Records from a data collection:
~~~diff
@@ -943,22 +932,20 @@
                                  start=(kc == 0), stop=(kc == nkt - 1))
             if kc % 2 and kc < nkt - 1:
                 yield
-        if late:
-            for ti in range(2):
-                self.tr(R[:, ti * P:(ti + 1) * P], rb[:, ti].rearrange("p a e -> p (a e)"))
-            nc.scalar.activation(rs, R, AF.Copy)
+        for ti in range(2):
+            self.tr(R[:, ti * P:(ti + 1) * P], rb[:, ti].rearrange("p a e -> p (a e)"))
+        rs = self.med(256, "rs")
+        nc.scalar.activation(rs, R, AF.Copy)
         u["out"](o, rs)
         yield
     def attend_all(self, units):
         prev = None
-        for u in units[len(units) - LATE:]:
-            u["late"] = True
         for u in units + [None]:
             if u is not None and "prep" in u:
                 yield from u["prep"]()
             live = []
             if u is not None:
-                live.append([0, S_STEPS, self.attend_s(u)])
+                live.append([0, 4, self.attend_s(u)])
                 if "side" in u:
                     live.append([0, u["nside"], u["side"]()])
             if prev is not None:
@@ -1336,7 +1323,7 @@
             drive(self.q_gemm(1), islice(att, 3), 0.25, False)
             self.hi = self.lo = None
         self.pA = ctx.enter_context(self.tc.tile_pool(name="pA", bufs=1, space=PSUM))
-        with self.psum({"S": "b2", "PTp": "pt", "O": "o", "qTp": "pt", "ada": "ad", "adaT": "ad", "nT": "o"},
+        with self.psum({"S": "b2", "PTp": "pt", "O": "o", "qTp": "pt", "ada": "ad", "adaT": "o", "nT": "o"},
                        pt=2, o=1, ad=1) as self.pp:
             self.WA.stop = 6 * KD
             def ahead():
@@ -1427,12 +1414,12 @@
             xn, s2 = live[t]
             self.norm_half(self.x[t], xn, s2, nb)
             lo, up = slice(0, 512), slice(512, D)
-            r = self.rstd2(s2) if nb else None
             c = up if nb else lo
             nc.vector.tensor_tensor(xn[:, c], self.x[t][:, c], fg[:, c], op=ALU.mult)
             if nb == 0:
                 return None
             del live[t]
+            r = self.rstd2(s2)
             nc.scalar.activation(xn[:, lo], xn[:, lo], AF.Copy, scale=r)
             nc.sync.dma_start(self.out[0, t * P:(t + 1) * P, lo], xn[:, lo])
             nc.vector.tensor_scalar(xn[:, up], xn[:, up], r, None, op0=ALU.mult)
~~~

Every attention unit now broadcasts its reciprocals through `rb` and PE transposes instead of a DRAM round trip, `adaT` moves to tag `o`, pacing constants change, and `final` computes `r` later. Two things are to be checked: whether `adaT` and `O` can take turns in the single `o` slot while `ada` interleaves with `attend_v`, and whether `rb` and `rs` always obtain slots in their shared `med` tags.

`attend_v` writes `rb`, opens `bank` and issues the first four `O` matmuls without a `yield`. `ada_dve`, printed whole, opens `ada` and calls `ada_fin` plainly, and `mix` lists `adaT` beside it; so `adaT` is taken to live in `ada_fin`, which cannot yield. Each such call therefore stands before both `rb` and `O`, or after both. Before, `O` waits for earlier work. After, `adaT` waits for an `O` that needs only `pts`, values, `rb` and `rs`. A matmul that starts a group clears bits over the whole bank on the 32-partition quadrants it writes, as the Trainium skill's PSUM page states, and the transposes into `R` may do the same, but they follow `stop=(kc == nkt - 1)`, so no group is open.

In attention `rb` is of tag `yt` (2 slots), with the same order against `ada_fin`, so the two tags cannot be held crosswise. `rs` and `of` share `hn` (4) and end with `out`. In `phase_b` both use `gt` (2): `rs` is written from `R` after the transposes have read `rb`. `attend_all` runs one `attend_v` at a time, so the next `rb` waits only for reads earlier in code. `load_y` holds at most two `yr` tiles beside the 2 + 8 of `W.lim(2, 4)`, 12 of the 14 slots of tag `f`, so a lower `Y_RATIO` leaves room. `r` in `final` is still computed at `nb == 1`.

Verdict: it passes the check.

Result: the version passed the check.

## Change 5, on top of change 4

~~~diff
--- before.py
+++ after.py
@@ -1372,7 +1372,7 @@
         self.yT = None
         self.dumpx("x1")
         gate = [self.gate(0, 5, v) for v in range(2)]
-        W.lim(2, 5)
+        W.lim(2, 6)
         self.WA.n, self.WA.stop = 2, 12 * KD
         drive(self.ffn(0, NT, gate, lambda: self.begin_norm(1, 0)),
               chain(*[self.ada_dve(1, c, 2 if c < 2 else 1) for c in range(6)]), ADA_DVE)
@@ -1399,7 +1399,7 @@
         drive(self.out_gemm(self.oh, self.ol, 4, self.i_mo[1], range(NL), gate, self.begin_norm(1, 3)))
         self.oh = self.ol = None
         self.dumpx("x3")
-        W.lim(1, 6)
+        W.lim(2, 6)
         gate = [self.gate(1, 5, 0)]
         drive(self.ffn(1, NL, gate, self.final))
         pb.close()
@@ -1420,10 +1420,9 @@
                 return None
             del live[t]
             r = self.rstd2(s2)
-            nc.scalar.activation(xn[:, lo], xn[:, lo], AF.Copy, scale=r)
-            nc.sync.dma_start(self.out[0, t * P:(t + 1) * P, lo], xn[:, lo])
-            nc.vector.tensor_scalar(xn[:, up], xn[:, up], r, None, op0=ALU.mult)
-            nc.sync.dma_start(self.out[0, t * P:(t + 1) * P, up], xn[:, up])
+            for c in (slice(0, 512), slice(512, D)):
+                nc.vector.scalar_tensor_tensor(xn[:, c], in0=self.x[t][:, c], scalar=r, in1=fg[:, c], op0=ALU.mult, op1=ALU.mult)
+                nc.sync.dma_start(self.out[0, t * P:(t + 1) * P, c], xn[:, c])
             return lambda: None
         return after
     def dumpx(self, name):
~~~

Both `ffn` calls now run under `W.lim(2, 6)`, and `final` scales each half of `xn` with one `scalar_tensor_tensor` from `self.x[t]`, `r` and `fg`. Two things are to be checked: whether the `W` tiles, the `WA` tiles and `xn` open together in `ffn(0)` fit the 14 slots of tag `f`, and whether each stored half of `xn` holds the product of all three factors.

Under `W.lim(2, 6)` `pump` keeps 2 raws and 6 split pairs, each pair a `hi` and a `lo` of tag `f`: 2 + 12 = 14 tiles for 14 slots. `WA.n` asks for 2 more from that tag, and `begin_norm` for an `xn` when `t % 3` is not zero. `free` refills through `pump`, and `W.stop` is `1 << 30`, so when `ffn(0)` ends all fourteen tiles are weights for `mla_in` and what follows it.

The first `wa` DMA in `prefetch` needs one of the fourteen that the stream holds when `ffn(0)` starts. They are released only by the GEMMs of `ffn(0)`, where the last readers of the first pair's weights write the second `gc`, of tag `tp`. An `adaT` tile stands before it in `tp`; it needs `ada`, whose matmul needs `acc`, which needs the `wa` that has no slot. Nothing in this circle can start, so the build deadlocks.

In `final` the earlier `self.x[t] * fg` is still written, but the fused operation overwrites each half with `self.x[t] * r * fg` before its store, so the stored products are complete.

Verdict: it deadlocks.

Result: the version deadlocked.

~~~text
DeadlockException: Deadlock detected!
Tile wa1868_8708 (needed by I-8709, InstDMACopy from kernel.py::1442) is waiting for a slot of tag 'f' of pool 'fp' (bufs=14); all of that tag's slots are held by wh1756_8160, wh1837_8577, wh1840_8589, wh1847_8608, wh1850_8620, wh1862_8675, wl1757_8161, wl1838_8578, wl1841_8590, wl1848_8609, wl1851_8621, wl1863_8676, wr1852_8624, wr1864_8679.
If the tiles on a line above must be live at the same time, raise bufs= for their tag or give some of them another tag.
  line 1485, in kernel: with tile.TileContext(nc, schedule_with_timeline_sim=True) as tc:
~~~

About this task
Every line from the line containing "(2 slots), with" through the line containing "Verdict: it passes the check." in the records above must be retyped exactly. Leave out the rest.

Answer box
In attention `rb` is of tag `yt` (2 slots), with the same order against `ada_fin`, so the two tags cannot be held crosswise. `rs` and `of` share `hn` (4) and end with `out`. In `phase_b` both use `gt` (2): `rs` is written from `R` after the transposes have read `rb`. `attend_all` runs one `attend_v` at a time, so the next `rb` waits only for reads earlier in code. `load_y` holds at most two `yr` tiles beside the 2 + 8 of `W.lim(2, 4)`, 12 of the 14 slots of tag `f`, so a lower `Y_RATIO` leaves room. `r` in `final` is still computed at `nb == 1`.

Verdict: it passes the check.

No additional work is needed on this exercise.